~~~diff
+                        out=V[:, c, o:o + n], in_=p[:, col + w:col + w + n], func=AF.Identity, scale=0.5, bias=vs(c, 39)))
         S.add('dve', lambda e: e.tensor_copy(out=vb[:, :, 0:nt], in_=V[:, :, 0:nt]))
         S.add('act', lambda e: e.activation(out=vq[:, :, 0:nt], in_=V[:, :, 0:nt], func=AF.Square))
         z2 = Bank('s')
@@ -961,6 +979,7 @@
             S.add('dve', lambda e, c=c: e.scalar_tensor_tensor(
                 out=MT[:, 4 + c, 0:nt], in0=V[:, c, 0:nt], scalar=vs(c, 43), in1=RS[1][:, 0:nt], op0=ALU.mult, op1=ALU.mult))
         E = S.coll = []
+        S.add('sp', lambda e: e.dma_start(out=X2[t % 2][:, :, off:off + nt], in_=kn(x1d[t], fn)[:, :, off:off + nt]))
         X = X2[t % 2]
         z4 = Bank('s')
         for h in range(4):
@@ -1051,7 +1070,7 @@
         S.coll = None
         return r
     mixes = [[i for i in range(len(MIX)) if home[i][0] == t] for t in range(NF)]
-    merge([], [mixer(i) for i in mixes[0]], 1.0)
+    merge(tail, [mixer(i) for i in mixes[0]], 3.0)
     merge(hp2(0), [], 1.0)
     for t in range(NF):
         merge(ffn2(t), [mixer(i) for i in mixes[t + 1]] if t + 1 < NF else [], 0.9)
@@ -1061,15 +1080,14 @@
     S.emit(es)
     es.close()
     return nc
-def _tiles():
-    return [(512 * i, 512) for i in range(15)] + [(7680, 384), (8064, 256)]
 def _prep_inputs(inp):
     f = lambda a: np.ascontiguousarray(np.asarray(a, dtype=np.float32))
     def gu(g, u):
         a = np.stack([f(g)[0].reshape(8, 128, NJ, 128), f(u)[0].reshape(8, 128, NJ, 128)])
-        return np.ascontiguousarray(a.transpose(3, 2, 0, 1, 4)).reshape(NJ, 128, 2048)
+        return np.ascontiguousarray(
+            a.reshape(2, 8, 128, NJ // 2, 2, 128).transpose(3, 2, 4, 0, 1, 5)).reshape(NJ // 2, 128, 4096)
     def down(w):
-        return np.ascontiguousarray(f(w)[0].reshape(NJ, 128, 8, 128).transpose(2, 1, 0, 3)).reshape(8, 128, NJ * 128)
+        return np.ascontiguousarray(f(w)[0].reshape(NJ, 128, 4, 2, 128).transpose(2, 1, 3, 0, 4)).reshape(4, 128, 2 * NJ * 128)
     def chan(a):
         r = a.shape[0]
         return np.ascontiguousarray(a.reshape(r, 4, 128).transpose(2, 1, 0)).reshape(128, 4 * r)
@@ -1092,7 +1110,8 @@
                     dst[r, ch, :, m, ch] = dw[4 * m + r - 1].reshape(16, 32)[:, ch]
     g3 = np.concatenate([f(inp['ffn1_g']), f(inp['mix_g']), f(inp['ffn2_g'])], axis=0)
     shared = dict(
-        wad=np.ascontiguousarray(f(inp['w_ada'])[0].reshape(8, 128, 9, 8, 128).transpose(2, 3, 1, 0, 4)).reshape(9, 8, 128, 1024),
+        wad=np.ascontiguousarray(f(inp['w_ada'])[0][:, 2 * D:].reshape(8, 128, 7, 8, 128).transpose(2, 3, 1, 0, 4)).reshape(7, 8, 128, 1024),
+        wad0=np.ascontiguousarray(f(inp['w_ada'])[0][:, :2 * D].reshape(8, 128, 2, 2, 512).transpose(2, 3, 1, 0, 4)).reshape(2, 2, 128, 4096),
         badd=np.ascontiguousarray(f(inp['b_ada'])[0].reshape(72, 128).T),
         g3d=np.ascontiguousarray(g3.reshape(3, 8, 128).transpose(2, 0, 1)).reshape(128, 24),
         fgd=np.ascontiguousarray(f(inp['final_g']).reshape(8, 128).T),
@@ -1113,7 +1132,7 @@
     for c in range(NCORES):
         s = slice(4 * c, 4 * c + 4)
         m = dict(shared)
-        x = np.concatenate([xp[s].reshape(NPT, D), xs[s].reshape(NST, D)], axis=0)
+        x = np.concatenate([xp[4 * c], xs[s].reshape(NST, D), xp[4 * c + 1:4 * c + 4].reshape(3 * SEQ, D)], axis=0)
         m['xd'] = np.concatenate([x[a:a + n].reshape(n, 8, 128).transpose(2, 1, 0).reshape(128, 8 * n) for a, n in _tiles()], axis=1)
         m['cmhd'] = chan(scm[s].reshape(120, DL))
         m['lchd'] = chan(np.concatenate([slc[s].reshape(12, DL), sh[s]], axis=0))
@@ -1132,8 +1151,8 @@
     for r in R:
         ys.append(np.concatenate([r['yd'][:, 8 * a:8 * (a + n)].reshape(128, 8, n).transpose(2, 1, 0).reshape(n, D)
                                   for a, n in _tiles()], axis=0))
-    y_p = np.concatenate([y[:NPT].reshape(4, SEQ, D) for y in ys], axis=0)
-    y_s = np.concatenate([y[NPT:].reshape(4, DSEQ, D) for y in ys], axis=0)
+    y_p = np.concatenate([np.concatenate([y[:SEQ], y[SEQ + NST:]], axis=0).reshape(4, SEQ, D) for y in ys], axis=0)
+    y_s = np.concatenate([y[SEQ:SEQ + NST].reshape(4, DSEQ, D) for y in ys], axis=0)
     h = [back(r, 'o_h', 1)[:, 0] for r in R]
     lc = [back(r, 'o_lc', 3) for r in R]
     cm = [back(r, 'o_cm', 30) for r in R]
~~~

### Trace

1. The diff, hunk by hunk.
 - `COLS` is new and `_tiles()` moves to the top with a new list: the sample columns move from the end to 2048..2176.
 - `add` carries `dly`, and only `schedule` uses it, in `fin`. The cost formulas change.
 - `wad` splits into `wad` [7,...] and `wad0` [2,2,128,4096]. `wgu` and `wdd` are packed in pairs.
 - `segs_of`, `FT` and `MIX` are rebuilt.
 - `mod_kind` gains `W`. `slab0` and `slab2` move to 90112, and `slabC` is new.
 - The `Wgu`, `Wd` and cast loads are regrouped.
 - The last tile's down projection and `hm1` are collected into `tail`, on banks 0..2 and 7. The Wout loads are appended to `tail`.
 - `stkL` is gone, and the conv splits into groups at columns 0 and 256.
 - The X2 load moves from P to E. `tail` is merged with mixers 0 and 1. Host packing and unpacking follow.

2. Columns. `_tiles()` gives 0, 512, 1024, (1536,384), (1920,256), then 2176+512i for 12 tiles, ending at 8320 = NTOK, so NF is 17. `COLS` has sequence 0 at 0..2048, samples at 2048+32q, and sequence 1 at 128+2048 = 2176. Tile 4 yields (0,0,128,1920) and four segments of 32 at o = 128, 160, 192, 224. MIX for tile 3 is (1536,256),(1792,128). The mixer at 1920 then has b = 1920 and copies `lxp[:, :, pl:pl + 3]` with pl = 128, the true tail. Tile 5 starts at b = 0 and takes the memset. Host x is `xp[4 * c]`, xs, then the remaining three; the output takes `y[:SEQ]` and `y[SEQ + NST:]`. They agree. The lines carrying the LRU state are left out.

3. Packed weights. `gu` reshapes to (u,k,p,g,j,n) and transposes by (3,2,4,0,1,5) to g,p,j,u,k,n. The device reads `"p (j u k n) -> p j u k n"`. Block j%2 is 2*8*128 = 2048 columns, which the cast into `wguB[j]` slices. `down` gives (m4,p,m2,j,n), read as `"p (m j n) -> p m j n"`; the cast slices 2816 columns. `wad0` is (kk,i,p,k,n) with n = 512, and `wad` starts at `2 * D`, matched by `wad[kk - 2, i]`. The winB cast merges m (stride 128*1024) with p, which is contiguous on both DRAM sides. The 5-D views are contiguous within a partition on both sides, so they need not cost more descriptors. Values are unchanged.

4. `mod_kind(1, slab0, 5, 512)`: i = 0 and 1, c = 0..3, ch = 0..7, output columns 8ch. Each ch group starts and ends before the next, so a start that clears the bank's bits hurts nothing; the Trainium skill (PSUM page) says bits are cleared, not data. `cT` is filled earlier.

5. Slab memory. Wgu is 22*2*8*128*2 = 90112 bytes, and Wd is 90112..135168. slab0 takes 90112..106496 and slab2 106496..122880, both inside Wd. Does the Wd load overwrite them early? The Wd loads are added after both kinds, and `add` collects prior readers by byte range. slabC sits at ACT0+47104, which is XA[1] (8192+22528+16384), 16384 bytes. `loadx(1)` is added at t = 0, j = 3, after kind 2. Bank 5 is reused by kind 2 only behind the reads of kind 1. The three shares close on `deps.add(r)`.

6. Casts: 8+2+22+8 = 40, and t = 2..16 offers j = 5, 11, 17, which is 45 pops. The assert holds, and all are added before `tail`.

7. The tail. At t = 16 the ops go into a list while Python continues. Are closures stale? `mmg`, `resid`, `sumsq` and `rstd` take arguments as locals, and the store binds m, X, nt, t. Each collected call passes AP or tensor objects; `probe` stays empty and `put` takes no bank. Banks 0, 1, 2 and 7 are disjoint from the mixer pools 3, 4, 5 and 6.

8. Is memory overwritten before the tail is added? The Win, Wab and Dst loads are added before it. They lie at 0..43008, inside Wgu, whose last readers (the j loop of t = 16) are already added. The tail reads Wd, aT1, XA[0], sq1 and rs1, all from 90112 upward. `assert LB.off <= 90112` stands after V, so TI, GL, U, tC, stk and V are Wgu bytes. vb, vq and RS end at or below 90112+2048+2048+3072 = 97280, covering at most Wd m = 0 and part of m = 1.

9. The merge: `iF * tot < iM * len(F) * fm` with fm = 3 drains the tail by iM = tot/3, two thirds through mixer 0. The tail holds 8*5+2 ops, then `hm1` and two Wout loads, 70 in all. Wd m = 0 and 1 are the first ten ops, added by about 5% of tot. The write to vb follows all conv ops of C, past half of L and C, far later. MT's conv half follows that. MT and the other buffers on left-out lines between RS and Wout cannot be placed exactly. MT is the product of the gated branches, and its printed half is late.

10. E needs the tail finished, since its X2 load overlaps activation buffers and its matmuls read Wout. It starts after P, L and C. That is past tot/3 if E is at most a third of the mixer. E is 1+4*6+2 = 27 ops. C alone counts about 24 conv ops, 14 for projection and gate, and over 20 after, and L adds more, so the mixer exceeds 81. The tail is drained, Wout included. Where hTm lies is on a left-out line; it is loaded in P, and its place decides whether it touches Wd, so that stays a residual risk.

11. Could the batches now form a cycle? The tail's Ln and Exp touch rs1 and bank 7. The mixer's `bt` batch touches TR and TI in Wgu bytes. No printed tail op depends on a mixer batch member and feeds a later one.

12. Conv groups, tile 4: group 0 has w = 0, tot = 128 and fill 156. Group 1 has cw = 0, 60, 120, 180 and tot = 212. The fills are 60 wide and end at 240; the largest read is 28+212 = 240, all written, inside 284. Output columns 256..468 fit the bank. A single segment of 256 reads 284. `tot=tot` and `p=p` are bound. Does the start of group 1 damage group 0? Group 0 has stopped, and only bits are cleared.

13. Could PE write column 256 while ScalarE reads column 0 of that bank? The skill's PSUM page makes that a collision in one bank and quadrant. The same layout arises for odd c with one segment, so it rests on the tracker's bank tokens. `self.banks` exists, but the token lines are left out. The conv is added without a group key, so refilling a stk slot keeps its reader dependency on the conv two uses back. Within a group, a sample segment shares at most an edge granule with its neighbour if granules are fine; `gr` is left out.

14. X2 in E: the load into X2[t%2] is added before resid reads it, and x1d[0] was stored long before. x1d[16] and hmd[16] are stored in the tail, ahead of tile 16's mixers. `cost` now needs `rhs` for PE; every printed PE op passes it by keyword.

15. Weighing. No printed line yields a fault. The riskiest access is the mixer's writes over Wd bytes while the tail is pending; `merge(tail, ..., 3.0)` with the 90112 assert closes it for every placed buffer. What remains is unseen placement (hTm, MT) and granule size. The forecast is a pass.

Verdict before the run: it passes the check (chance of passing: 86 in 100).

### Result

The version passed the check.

┄┄┄┄┄┄┄┄┄┄┄┄┄┄┄┄┄┄┄┄

### YOUR GOAL
Only a number is wanted here: how many lines above hold the string "moves"?

### EXERCISE RESPONSE
2